DATA FOR THE TASK:
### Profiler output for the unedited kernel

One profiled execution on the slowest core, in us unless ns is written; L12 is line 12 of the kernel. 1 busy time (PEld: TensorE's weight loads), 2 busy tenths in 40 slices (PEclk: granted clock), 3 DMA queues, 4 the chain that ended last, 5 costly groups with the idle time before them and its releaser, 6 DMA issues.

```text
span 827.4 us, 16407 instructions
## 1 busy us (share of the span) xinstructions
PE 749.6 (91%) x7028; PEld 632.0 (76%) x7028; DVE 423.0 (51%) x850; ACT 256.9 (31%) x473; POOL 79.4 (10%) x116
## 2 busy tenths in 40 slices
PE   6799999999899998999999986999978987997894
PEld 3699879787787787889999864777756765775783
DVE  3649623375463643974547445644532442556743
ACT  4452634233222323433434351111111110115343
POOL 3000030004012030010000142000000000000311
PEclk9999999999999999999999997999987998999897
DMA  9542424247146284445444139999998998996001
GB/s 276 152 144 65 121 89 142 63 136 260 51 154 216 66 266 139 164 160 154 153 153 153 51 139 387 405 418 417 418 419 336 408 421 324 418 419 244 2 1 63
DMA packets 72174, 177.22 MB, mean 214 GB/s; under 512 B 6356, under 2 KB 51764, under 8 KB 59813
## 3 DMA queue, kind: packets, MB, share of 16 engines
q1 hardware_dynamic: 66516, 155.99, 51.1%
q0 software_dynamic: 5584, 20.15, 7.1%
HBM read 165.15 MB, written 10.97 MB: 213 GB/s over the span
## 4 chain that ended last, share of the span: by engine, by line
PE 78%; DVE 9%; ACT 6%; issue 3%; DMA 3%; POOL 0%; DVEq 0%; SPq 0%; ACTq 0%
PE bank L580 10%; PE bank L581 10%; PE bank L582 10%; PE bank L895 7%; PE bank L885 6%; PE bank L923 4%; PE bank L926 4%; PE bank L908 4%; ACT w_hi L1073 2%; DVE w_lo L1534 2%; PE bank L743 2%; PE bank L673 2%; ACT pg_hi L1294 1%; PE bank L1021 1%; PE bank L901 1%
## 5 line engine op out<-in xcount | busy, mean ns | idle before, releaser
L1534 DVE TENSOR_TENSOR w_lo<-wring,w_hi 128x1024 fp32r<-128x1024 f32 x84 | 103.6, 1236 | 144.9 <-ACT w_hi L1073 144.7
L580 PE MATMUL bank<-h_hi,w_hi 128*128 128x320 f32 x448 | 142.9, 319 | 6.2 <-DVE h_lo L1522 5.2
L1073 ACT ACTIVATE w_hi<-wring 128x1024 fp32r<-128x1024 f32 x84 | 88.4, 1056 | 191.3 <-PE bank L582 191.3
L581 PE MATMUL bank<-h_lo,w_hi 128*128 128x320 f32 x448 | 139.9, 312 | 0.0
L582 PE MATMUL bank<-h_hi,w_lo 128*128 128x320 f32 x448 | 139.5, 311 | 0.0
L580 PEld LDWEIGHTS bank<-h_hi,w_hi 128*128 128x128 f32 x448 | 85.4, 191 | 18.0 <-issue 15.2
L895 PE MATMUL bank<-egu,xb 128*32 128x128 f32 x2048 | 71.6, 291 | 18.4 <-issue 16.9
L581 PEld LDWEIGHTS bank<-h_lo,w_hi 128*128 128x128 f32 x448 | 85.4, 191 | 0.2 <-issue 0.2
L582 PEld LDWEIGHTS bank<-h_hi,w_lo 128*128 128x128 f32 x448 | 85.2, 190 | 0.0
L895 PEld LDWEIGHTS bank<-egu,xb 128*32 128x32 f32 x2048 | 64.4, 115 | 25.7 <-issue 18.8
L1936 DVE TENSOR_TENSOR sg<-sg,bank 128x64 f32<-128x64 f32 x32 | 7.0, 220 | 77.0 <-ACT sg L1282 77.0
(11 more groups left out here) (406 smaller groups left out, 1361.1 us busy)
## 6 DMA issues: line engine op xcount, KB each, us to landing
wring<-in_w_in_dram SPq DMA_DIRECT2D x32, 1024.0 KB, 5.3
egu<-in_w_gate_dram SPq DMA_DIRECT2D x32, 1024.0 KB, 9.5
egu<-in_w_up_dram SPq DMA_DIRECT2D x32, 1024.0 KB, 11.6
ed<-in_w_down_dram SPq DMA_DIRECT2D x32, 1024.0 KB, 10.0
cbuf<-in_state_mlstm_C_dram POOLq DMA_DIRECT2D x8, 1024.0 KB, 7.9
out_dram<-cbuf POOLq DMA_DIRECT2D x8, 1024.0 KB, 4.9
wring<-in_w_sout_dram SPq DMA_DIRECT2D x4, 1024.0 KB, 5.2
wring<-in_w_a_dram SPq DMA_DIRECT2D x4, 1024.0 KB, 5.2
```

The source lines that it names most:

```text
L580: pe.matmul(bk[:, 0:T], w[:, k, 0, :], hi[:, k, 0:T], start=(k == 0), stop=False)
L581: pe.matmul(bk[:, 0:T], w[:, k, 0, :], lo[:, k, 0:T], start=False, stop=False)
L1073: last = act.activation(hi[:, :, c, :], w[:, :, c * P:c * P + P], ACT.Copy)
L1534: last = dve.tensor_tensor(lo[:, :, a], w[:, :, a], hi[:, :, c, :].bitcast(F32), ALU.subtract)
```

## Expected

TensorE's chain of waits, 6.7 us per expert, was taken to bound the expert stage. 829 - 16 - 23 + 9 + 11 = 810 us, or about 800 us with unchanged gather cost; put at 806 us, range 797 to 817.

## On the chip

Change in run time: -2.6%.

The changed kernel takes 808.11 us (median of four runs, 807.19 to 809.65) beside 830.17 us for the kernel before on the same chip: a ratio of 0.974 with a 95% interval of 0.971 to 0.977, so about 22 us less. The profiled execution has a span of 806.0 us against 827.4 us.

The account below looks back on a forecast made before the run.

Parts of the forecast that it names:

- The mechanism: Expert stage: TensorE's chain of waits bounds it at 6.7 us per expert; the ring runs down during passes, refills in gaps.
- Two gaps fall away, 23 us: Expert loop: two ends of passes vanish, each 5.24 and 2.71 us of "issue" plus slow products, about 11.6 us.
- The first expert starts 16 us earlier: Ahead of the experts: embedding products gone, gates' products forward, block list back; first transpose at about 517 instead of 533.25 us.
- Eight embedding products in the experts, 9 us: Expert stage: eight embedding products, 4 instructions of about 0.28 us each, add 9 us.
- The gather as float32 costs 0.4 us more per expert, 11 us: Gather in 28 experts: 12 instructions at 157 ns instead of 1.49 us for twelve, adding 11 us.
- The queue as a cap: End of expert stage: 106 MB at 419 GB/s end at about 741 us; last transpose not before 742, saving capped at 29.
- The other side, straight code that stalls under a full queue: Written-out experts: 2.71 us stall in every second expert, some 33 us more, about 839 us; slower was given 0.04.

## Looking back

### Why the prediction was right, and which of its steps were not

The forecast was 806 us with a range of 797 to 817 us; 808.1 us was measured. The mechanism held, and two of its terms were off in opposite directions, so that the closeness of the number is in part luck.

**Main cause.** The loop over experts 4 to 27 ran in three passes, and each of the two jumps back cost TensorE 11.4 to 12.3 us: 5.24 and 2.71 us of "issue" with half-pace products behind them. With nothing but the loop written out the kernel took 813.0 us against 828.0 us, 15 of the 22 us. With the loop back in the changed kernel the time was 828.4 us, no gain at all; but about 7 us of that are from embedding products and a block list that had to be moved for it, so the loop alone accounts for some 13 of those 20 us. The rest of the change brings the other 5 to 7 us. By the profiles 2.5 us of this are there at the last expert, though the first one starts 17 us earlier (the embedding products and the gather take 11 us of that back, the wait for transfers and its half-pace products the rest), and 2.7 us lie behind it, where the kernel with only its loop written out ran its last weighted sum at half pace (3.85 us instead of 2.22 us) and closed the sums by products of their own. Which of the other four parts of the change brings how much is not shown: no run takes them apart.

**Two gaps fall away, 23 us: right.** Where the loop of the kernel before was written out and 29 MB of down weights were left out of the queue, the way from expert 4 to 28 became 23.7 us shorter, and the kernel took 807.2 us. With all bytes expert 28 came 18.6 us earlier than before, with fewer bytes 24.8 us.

GOAL OF THE EXERCISE:
Set down, exactly as they appear above, all lines from the one that has "- The queue" down to the one that has "The forecast was", including those two and no others.

EXERCISE SOLUTION:
- The queue as a cap: End of expert stage: 106 MB at 419 GB/s end at about 741 us; last transpose not before 742, saving capped at 29.
- The other side, straight code that stalls under a full queue: Written-out experts: 2.71 us stall in every second expert, some 33 us more, about 839 us; slower was given 0.04.

## Looking back

### Why the prediction was right, and which of its steps were not

The forecast was 806 us with a range of 797 to 817 us; 808.1 us was measured. The mechanism held, and two of its terms were off in opposite directions, so that the closeness of the number is in part luck.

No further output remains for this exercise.